EXERCISE INPUTS below:

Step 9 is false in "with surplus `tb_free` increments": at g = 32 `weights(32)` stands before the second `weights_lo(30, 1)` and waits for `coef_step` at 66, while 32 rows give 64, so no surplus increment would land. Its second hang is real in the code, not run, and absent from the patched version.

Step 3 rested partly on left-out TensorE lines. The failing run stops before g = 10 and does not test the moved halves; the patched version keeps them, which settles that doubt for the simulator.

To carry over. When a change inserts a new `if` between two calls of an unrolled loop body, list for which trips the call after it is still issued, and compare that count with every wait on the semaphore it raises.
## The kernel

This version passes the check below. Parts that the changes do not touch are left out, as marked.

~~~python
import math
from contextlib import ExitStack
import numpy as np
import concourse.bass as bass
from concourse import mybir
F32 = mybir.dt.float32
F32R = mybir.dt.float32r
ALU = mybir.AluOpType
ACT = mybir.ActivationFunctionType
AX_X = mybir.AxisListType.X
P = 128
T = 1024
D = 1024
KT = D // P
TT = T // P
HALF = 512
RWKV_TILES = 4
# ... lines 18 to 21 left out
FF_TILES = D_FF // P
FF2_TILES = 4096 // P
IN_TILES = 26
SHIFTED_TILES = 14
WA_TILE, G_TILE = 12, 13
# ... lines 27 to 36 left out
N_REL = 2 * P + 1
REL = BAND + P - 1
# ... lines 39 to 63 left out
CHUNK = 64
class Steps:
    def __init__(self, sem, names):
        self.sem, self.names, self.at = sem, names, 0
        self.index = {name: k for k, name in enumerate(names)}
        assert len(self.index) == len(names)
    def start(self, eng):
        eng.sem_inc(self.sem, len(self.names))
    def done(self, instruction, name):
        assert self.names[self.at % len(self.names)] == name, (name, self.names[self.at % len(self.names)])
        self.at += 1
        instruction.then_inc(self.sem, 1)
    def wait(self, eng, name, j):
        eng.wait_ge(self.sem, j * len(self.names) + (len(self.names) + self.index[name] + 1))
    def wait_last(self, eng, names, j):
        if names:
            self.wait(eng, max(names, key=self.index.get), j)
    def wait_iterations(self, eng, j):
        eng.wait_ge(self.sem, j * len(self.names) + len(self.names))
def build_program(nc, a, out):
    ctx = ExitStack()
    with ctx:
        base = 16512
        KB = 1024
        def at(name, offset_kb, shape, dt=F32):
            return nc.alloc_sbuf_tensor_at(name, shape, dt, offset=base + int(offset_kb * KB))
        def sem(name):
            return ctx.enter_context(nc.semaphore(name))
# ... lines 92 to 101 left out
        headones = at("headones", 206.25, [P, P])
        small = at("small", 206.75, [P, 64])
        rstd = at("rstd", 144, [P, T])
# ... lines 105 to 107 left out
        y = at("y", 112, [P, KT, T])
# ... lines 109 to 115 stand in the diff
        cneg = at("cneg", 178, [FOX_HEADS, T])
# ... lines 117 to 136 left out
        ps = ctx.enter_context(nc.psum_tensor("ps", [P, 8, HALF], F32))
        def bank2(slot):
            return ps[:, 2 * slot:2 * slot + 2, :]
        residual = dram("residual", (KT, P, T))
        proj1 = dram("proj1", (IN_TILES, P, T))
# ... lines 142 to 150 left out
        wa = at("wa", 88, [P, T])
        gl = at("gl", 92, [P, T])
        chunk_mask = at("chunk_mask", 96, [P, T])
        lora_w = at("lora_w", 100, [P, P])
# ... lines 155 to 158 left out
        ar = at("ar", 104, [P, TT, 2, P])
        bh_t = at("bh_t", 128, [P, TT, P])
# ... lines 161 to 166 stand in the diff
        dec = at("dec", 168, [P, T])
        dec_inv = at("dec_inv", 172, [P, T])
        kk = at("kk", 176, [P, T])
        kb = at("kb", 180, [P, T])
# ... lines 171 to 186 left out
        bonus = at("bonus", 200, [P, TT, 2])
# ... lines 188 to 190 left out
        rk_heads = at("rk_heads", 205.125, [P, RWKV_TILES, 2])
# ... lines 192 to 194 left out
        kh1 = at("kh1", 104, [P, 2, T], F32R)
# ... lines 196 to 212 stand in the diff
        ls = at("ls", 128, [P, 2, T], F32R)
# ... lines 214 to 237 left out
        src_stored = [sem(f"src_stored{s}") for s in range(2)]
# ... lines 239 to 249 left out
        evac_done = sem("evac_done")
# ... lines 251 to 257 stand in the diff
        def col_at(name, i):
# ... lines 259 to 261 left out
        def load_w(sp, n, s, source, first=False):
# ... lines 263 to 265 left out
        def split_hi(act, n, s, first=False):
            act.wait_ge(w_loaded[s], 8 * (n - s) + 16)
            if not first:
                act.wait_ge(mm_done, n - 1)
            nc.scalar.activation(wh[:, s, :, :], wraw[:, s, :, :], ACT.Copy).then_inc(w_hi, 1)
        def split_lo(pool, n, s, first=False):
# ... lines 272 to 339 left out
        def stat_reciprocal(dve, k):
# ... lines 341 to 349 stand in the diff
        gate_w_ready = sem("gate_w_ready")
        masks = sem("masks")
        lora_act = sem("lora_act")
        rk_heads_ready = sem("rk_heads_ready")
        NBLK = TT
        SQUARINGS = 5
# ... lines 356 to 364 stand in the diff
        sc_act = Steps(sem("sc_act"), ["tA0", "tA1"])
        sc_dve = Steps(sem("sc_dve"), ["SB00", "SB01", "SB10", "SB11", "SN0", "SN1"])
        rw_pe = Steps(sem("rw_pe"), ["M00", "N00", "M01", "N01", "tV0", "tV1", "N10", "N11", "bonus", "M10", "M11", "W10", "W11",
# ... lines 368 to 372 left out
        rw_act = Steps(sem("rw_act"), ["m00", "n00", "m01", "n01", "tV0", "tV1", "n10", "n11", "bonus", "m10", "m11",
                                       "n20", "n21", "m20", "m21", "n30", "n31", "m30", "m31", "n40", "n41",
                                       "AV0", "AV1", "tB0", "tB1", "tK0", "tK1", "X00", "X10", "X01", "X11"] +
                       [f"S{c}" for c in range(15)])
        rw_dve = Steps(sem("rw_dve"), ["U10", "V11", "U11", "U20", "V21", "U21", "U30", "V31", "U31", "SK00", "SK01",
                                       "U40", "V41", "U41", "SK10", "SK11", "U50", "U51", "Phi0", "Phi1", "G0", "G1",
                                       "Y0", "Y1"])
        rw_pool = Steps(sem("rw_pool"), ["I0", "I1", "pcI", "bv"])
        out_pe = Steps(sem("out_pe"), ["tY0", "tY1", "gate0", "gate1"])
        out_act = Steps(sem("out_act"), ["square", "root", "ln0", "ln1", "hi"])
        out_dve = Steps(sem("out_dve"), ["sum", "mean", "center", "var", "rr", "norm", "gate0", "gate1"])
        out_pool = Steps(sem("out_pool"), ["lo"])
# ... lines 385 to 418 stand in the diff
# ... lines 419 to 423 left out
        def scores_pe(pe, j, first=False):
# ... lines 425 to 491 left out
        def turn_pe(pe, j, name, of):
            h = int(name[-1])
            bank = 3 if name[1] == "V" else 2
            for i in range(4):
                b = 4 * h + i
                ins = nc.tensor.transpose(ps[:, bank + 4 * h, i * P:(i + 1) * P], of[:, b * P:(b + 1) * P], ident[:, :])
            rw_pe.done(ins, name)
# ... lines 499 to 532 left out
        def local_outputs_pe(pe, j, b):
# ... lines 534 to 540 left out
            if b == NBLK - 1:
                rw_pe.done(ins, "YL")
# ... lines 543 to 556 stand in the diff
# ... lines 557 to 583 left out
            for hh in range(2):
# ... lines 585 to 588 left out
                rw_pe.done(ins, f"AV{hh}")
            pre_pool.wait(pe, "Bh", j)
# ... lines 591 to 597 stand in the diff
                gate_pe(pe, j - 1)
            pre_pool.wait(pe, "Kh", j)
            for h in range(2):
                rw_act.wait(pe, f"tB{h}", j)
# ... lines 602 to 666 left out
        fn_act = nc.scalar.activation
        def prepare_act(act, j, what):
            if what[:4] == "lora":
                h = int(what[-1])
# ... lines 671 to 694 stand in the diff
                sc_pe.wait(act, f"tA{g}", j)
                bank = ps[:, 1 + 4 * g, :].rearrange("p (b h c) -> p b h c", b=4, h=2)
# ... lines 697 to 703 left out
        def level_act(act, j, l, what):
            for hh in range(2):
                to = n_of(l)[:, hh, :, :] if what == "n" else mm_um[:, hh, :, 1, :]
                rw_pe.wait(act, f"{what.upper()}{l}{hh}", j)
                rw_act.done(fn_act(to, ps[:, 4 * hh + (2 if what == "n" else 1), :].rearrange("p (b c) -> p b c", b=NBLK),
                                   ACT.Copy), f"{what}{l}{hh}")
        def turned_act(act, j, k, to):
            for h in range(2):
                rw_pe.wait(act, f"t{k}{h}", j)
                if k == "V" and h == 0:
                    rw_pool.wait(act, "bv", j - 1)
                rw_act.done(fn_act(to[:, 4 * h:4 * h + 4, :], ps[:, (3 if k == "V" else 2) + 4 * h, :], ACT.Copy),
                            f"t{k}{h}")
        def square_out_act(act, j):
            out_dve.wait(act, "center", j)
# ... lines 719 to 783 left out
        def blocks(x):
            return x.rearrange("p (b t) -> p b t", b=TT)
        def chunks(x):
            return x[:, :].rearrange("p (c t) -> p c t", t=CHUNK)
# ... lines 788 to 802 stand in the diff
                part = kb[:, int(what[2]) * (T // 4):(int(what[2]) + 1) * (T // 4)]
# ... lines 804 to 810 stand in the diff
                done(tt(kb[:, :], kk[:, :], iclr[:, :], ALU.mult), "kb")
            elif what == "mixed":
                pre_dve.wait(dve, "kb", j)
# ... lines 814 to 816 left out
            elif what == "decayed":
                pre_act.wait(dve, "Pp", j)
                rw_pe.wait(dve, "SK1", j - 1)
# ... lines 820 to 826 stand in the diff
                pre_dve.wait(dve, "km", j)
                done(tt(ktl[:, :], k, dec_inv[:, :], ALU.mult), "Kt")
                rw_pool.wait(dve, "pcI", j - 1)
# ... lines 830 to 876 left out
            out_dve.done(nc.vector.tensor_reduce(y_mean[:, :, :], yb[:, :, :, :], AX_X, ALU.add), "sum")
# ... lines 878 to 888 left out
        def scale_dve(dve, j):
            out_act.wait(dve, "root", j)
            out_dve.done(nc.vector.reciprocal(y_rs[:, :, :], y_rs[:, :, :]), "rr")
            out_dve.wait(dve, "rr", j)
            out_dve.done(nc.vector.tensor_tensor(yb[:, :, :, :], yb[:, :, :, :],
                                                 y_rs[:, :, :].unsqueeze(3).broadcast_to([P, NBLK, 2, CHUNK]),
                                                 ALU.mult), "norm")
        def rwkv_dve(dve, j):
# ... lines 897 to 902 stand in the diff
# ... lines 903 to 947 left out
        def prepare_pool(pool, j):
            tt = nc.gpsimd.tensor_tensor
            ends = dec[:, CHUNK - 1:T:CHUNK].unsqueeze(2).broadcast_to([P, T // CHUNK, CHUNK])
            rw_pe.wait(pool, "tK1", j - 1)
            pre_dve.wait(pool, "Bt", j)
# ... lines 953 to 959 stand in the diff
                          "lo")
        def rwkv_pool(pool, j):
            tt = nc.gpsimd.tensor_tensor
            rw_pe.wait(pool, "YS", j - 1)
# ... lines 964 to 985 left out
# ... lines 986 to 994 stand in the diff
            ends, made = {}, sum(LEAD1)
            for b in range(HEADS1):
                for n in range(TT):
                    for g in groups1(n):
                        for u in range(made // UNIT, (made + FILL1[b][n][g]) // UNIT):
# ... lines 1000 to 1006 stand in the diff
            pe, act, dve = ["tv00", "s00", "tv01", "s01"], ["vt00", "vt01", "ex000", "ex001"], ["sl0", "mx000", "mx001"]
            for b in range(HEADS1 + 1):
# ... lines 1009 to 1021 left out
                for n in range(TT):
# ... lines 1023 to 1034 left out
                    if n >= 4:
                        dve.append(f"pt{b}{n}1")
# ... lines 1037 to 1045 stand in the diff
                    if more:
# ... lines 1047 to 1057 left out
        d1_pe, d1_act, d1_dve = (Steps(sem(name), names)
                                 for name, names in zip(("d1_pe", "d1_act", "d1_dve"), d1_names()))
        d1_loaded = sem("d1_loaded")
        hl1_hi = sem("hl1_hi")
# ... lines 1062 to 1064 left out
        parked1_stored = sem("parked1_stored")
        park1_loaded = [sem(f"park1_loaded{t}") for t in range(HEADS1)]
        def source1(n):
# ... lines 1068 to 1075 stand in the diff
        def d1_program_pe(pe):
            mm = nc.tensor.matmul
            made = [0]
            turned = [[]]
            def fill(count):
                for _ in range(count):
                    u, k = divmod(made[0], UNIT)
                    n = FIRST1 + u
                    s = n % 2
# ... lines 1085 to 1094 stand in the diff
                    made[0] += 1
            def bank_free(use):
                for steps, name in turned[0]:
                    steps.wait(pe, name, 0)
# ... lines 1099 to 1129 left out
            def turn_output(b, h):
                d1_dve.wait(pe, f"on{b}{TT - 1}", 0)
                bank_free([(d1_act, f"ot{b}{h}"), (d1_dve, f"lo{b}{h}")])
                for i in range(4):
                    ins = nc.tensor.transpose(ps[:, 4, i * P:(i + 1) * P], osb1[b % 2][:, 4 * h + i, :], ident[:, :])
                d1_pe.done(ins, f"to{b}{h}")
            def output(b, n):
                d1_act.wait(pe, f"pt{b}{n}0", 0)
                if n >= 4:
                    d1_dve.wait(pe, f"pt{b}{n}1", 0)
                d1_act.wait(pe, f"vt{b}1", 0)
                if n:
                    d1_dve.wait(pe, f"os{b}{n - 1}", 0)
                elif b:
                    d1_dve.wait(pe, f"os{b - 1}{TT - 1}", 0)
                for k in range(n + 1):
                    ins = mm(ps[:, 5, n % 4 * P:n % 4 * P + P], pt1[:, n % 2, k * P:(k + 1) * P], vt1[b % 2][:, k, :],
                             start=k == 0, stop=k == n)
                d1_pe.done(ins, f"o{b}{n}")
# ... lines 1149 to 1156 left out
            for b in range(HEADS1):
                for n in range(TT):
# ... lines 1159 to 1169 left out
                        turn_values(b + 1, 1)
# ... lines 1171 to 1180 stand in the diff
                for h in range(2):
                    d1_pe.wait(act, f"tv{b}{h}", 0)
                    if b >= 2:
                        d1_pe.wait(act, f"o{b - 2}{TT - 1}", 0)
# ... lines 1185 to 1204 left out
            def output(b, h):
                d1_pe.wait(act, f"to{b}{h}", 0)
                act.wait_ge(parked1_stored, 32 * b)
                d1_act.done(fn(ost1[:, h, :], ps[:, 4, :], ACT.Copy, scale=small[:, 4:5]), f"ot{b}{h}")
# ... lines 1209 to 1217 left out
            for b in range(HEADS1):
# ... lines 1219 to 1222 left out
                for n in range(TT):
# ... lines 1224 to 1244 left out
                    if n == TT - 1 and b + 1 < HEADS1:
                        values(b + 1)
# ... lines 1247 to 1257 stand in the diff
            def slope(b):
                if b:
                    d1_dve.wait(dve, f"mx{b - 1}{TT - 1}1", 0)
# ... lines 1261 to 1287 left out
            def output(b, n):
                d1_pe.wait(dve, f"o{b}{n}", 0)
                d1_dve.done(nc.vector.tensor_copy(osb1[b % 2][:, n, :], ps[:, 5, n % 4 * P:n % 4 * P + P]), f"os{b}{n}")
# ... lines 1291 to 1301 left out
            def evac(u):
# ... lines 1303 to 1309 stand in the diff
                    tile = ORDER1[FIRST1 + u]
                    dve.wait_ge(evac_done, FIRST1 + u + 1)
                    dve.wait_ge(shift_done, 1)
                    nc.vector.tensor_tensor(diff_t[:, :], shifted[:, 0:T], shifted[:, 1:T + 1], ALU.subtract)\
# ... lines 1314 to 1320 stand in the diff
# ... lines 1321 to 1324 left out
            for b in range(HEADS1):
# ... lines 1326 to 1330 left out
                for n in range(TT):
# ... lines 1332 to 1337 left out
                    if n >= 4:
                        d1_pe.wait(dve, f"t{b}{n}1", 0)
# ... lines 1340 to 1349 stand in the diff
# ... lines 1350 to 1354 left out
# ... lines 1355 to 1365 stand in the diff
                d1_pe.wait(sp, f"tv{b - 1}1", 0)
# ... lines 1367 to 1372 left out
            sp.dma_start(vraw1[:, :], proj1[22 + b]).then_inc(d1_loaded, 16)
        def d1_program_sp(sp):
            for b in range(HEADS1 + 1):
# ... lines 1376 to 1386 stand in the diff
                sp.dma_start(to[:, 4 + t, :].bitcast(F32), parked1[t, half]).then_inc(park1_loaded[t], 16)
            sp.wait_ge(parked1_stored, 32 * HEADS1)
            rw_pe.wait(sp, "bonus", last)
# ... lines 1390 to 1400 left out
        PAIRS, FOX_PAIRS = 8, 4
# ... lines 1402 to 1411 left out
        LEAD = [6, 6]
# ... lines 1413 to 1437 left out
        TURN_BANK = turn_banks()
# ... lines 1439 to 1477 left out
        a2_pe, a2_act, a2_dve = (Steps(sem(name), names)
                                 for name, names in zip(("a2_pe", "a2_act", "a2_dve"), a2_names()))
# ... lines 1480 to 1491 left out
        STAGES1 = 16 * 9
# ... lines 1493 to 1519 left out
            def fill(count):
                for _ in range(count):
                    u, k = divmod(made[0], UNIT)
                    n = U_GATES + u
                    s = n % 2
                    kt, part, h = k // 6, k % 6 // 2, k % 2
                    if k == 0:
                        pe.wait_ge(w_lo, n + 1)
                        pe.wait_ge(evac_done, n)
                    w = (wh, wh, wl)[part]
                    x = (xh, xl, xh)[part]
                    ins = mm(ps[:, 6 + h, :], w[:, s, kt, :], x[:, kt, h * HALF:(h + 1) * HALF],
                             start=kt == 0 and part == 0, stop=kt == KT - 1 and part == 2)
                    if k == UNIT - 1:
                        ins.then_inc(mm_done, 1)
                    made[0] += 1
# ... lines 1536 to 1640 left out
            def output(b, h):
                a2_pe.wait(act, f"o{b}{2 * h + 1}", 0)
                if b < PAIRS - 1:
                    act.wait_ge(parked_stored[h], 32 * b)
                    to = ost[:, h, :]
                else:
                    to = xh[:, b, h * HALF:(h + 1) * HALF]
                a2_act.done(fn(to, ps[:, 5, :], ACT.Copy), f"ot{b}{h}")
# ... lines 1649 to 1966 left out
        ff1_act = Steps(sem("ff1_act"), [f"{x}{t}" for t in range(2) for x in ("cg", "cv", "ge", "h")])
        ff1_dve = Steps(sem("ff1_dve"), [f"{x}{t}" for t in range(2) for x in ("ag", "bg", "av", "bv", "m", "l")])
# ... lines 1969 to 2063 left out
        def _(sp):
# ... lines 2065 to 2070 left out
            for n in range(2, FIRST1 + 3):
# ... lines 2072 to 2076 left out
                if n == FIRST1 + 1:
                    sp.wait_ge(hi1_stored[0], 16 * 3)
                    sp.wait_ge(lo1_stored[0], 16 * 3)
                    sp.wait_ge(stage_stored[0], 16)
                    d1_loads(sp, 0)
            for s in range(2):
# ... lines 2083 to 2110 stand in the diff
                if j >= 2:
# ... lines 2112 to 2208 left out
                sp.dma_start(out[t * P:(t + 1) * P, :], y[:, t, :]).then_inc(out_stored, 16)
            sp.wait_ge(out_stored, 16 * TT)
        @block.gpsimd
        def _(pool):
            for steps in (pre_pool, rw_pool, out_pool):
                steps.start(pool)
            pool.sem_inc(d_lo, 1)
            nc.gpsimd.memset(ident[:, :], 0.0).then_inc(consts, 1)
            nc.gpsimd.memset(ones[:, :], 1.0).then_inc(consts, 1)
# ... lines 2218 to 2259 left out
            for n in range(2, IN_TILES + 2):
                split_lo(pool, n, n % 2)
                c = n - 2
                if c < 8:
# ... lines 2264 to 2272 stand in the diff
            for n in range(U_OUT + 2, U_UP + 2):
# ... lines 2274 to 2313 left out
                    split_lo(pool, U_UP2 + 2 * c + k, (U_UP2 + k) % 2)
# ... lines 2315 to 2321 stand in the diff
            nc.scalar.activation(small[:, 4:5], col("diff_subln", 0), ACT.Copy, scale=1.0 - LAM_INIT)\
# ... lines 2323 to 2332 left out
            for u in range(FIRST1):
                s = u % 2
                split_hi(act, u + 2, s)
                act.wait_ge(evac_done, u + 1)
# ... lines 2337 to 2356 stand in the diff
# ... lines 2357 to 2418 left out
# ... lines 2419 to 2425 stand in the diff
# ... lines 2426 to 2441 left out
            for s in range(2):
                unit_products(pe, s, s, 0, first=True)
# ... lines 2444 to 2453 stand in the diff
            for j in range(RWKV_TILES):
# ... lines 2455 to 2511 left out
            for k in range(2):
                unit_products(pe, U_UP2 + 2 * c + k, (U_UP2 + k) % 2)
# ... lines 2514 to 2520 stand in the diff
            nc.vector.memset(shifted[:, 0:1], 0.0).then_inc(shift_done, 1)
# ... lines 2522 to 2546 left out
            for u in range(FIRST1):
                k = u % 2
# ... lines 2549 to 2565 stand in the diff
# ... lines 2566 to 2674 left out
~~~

End of EXERCISE INPUTS.

Using the data above, report how many lines include the string "root" and add nothing to the number.

2